Task to carry out
Please find the lines in the entries below that contain the word "order", and copy each one.

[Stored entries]
○ ○ ○ ○ ○

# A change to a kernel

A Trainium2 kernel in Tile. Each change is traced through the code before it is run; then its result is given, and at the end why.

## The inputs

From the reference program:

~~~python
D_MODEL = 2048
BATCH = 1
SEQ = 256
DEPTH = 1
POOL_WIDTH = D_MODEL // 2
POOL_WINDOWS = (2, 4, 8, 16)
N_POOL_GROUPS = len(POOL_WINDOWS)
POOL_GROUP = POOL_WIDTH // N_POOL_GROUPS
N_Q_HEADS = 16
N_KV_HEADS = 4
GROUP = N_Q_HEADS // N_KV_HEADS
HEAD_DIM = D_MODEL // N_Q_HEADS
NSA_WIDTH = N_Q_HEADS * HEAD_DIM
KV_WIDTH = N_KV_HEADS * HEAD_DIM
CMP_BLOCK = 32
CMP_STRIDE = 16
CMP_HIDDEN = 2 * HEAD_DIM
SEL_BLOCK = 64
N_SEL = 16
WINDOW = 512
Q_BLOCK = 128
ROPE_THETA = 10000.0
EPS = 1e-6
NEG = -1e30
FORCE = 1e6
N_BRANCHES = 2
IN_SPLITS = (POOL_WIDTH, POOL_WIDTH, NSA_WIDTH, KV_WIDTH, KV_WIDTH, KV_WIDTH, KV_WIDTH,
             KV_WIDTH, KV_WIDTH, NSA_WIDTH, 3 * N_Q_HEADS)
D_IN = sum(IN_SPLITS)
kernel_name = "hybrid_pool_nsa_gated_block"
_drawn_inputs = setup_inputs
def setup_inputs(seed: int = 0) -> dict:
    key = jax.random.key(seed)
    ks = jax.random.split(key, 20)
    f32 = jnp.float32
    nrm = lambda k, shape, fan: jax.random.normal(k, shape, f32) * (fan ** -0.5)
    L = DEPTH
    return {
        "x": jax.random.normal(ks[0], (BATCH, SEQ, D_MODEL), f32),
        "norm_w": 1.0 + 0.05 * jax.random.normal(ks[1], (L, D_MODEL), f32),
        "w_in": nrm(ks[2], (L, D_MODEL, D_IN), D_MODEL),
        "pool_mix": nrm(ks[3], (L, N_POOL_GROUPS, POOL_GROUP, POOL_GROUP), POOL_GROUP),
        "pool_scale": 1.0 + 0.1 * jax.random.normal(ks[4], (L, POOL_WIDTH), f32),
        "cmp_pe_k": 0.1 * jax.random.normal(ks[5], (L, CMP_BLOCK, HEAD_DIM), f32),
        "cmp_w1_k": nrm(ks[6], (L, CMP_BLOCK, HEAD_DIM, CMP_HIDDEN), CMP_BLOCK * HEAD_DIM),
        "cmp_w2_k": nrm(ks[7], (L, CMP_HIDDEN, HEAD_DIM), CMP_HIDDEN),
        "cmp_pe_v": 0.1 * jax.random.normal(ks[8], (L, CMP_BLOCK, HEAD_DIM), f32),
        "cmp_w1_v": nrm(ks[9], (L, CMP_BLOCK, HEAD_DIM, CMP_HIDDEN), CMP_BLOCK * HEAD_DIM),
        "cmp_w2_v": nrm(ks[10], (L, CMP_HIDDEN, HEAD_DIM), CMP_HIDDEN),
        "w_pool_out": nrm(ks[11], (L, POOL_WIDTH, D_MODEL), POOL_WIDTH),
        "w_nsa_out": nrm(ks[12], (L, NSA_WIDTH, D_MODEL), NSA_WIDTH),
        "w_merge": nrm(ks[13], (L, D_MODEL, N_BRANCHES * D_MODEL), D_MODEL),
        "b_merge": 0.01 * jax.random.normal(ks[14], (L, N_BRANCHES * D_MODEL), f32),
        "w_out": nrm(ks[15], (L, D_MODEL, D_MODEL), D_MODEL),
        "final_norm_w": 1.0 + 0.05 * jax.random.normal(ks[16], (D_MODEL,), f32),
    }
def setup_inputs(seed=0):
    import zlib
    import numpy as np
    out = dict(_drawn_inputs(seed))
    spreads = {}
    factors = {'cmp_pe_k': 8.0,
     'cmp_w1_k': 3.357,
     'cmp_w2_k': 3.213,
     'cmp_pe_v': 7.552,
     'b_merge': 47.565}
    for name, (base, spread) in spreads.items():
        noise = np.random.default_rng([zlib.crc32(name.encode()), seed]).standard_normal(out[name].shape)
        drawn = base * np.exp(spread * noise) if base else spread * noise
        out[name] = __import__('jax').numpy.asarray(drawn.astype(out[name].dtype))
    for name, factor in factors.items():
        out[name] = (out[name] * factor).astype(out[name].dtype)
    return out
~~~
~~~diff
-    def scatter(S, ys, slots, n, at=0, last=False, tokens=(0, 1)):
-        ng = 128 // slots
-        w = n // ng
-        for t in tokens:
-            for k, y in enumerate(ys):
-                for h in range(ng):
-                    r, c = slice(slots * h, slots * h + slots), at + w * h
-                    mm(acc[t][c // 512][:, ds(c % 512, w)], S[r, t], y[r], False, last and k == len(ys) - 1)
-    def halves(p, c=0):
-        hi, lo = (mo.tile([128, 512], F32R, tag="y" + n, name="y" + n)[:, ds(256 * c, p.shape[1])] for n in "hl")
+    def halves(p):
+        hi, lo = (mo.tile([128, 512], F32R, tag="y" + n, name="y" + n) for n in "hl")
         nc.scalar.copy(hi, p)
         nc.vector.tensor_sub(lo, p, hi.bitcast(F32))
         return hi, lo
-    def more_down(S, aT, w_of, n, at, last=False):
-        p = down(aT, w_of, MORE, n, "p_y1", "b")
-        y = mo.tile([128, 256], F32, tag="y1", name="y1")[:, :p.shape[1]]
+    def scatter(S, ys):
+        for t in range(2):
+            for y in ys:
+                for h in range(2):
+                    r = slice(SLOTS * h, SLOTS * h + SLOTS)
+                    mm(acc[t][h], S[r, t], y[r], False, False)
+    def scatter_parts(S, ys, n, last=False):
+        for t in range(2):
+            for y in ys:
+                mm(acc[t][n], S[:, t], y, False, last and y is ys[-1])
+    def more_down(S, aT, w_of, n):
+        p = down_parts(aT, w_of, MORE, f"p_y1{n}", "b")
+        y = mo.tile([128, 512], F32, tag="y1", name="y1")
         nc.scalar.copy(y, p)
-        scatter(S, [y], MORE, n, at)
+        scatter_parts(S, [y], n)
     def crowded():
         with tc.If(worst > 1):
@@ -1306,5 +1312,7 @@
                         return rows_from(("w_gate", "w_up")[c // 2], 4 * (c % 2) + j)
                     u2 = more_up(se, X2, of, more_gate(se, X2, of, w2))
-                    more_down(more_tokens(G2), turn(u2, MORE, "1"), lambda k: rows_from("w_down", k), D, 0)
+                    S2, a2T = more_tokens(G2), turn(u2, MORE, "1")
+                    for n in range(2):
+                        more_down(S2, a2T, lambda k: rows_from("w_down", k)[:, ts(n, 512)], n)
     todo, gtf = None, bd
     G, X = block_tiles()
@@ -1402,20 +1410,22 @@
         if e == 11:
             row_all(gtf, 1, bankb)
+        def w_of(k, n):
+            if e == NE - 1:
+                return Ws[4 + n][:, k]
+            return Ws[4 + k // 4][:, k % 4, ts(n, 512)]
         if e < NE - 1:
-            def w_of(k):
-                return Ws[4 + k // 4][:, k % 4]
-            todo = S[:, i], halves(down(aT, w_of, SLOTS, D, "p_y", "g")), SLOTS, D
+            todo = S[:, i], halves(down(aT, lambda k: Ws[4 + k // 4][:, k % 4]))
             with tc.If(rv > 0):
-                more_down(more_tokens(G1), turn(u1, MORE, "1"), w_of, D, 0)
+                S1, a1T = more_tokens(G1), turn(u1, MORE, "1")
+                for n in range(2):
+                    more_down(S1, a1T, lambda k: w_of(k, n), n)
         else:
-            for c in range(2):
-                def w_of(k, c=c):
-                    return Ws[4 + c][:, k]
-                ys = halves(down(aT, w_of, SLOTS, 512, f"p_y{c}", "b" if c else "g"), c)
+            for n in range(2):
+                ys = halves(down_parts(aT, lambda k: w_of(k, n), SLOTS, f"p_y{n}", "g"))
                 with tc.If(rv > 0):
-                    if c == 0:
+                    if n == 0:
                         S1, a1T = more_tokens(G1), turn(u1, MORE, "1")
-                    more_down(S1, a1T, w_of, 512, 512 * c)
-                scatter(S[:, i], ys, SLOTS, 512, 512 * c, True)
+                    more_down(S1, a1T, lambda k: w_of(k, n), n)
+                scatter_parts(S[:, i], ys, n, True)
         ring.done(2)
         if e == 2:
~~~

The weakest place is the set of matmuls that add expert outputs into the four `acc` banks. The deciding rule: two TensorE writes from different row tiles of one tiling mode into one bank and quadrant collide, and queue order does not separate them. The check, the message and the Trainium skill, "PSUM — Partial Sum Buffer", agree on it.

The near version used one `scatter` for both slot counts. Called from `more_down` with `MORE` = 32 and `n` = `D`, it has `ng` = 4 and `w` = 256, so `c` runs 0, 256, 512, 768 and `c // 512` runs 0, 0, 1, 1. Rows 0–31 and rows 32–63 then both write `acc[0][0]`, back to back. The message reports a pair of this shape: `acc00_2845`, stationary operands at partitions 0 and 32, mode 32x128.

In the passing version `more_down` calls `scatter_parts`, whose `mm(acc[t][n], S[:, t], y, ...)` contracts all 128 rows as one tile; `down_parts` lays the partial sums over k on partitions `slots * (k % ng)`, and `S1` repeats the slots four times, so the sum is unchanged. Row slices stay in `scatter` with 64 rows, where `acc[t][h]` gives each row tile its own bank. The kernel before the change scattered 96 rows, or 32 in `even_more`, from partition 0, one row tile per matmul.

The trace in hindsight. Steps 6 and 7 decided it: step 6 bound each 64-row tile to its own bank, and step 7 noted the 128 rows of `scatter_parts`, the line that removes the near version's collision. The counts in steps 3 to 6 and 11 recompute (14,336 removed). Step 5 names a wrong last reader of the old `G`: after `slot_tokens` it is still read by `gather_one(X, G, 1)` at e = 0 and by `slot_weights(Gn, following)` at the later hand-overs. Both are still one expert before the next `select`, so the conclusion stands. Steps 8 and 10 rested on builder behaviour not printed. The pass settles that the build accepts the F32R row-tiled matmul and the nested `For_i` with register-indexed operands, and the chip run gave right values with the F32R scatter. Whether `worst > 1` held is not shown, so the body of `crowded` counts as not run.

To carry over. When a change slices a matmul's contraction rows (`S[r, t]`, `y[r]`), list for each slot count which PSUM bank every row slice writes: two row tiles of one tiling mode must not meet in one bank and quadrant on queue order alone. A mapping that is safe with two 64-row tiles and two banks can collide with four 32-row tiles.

○ ○ ○ ○ ○

Task response
The weakest place is the set of matmuls that add expert outputs into the four `acc` banks. The deciding rule: two TensorE writes from different row tiles of one tiling mode into one bank and quadrant collide, and queue order does not separate them. The check, the message and the Trainium skill, "PSUM — Partial Sum Buffer", agree on it.
To carry over. When a change slices a matmul's contraction rows (`S[r, t]`, `y[r]`), list for each slot count which PSUM bank every row slice writes: two row tiles of one tiling mode must not meet in one bank and quadrant on queue order alone. A mapping that is safe with two 64-row tiles and two banks can collide with four 32-row tiles.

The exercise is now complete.